● WHAT YOU SHOULD DO
When the line containing "valid_sel = jnp.repeat(valid_sel, MOBA_BLOCK, axis=1)" is found in the data below, copy it and each line after it through the line containing "out = jnp.moveaxis(out, 0, 2).reshape(bsz, nh, s_pad, hd)", exactly and with no others.
---- EXTRACTED RECORDS
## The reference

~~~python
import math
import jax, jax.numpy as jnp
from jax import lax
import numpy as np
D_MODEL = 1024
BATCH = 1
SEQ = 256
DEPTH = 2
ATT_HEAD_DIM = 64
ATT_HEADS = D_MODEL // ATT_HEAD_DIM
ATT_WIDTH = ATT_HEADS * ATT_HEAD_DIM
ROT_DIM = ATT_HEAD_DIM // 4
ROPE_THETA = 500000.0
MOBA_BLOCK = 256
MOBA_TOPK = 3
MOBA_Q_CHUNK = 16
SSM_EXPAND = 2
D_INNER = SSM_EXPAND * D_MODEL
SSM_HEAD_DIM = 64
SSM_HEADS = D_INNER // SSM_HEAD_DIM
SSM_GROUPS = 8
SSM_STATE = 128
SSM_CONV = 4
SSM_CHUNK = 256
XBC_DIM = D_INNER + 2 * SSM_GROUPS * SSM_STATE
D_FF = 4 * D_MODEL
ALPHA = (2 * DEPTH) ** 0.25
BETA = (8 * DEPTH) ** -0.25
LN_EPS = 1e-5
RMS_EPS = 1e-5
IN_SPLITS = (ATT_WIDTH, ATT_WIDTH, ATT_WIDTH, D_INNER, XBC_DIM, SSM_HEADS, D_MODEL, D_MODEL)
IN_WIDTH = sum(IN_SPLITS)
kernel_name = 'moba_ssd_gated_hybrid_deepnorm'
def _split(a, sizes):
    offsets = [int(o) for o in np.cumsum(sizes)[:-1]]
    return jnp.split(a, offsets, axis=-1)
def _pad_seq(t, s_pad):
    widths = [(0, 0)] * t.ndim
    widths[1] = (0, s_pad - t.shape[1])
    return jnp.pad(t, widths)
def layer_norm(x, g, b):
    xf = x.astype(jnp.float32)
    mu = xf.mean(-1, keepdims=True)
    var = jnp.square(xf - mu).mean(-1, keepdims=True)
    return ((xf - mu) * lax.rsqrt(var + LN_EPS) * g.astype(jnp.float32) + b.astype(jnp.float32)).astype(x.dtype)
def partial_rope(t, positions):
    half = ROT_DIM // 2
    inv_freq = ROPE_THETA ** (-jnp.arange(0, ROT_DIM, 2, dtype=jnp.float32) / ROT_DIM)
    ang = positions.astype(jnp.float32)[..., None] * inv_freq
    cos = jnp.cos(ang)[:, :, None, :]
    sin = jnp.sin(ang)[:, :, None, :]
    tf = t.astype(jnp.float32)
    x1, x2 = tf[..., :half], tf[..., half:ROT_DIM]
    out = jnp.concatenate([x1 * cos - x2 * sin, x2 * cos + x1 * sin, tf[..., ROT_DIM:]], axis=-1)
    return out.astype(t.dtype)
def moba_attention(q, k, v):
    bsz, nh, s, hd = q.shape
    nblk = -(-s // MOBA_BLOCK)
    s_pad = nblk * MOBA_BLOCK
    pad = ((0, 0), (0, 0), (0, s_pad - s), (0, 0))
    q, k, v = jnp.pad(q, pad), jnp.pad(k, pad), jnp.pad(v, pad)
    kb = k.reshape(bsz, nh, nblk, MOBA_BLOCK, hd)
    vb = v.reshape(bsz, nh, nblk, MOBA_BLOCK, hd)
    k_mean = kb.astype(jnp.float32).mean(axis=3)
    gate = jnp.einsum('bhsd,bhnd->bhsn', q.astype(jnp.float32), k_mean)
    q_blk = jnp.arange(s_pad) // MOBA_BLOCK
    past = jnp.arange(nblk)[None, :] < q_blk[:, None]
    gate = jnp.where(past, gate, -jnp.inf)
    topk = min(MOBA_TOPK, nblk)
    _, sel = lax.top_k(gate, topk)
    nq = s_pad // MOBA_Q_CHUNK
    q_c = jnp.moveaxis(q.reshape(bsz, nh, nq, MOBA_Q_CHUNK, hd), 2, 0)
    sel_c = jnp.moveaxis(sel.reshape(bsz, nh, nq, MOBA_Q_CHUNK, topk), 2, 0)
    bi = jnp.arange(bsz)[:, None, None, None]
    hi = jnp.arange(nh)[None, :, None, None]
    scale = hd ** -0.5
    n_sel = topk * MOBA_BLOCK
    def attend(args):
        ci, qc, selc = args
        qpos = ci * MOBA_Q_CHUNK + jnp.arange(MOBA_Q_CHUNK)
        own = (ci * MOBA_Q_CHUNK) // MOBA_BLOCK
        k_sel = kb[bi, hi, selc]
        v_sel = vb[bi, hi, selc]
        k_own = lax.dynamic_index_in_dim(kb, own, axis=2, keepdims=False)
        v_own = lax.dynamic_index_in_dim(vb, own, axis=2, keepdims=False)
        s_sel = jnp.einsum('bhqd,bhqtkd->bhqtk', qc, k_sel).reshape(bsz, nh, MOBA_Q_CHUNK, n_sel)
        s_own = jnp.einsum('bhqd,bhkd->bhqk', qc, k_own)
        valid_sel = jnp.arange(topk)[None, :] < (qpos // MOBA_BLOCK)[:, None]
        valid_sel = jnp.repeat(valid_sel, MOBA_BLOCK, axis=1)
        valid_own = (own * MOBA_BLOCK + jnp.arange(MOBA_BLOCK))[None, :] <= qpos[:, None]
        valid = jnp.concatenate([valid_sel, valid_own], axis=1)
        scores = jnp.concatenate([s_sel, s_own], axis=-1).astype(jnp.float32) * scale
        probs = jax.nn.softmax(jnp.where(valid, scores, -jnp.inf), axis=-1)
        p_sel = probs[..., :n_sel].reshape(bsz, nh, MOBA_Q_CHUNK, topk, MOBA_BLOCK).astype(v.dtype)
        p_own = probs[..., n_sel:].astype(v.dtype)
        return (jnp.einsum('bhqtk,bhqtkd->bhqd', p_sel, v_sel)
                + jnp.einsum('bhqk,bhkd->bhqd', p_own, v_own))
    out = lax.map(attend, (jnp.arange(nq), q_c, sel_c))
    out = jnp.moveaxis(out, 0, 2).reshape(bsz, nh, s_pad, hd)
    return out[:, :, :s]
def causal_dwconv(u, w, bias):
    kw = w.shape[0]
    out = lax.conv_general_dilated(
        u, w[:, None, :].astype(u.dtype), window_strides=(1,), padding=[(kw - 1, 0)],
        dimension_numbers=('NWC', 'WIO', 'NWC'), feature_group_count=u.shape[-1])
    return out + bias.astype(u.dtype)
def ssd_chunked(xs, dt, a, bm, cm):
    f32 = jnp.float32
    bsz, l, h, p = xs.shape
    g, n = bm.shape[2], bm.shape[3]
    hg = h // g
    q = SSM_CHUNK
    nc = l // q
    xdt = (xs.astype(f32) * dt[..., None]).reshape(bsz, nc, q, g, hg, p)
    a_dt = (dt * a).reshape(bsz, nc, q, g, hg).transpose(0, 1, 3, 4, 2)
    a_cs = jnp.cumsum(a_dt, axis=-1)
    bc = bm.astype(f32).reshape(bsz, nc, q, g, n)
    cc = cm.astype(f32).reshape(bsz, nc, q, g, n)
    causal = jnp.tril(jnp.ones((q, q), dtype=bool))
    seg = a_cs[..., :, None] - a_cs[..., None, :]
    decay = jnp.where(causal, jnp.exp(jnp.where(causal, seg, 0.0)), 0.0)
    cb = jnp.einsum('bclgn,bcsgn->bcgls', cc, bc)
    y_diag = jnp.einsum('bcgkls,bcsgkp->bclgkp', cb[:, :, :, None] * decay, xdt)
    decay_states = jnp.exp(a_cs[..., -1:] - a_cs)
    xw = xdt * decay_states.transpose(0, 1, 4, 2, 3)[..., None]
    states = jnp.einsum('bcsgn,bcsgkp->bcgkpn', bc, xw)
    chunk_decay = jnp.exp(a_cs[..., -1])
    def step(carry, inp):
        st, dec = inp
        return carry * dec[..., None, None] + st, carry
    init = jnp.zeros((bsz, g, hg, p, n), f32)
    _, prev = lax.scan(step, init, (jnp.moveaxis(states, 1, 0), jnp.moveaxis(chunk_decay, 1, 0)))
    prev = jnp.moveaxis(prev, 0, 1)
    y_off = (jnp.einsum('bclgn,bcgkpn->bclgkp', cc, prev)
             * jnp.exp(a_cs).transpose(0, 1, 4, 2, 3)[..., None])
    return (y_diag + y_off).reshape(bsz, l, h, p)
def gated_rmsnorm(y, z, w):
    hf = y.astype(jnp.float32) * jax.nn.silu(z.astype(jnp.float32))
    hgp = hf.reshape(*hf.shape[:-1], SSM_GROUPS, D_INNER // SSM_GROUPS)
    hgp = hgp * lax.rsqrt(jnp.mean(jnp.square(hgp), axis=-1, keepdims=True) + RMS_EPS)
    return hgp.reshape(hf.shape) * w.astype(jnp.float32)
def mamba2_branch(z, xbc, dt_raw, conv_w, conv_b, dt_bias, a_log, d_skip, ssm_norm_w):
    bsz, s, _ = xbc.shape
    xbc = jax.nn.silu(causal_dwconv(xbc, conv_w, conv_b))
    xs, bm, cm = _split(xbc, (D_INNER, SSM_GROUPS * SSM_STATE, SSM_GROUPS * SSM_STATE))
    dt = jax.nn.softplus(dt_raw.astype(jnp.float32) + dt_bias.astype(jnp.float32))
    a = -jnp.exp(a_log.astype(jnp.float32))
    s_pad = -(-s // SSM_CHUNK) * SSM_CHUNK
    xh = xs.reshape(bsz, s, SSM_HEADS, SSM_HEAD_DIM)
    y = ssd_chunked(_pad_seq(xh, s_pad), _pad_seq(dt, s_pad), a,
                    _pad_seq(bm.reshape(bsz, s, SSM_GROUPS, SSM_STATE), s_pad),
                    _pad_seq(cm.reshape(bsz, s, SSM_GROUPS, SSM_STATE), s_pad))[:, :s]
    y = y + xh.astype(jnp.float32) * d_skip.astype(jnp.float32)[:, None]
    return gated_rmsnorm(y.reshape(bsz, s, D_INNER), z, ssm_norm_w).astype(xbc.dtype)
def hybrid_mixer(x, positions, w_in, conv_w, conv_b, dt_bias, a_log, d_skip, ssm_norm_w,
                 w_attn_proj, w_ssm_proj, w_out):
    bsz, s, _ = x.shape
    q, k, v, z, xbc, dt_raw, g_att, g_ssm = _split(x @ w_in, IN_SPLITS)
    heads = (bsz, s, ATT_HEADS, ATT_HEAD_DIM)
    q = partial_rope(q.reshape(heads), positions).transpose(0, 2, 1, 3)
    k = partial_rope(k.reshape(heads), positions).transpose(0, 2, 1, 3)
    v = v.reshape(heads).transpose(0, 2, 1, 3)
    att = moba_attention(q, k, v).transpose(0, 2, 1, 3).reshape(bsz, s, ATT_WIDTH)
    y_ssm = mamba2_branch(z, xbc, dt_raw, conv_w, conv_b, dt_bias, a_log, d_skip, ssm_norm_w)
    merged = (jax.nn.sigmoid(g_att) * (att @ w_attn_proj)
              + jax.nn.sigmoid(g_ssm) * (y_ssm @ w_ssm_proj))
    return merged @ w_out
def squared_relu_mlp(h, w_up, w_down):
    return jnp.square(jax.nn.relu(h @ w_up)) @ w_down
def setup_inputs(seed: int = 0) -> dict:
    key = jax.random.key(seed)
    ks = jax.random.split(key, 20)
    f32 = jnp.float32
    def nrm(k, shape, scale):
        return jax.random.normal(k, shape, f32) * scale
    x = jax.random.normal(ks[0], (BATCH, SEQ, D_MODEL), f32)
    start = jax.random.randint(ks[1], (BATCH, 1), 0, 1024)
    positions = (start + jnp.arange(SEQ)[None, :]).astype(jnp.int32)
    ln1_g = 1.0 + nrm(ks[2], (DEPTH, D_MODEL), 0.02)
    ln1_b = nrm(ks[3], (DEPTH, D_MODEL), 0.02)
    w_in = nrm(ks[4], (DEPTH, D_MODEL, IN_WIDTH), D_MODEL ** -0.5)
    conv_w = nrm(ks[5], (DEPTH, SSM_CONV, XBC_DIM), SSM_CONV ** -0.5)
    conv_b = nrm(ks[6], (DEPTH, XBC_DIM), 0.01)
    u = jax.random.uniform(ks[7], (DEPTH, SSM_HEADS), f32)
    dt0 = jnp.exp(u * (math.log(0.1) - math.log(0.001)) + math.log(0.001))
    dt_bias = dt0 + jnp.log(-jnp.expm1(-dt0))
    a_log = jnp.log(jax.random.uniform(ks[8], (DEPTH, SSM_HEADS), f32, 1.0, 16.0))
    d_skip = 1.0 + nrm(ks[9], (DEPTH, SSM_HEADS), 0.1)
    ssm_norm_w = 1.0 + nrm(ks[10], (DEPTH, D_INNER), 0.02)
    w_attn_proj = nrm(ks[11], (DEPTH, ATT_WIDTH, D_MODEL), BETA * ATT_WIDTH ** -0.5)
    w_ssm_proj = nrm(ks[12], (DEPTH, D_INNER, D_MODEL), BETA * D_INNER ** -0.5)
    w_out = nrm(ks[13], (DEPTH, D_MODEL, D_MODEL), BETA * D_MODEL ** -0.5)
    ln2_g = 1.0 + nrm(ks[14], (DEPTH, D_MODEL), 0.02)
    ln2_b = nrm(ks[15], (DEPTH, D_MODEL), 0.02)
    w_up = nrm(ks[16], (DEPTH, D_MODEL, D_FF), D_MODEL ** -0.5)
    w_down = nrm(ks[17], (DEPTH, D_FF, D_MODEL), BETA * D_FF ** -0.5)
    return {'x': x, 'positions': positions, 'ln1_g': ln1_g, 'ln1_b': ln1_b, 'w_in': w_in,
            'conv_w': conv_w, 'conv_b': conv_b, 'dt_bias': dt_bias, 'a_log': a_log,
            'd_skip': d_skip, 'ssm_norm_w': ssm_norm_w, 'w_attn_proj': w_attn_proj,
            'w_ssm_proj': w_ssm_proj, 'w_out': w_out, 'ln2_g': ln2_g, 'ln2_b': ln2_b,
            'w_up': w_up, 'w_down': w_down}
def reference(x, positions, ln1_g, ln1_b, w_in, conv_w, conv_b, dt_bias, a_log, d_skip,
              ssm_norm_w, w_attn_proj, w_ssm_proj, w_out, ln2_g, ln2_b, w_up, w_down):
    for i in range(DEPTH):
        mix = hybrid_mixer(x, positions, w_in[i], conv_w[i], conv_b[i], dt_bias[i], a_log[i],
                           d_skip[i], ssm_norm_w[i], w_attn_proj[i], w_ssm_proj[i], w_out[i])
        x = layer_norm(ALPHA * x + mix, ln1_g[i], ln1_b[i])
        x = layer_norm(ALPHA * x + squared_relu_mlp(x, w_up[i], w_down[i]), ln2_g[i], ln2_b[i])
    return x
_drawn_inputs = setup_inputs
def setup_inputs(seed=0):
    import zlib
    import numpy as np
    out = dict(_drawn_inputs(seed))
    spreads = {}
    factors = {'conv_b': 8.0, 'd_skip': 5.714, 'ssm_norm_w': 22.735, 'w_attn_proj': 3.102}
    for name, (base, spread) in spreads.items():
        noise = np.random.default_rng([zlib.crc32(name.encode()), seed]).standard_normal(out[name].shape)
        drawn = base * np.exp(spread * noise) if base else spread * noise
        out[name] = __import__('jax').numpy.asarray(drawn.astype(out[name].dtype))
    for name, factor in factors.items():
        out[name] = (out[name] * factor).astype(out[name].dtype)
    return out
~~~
--------
● EXERCISE OUTPUT
        valid_sel = jnp.repeat(valid_sel, MOBA_BLOCK, axis=1)
        valid_own = (own * MOBA_BLOCK + jnp.arange(MOBA_BLOCK))[None, :] <= qpos[:, None]
        valid = jnp.concatenate([valid_sel, valid_own], axis=1)
        scores = jnp.concatenate([s_sel, s_own], axis=-1).astype(jnp.float32) * scale
        probs = jax.nn.softmax(jnp.where(valid, scores, -jnp.inf), axis=-1)
        p_sel = probs[..., :n_sel].reshape(bsz, nh, MOBA_Q_CHUNK, topk, MOBA_BLOCK).astype(v.dtype)
        p_own = probs[..., n_sel:].astype(v.dtype)
        return (jnp.einsum('bhqtk,bhqtkd->bhqd', p_sel, v_sel)
                + jnp.einsum('bhqk,bhkd->bhqd', p_own, v_own))
    out = lax.map(attend, (jnp.arange(nq), q_c, sel_c))
    out = jnp.moveaxis(out, 0, 2).reshape(bsz, nh, s_pad, hd)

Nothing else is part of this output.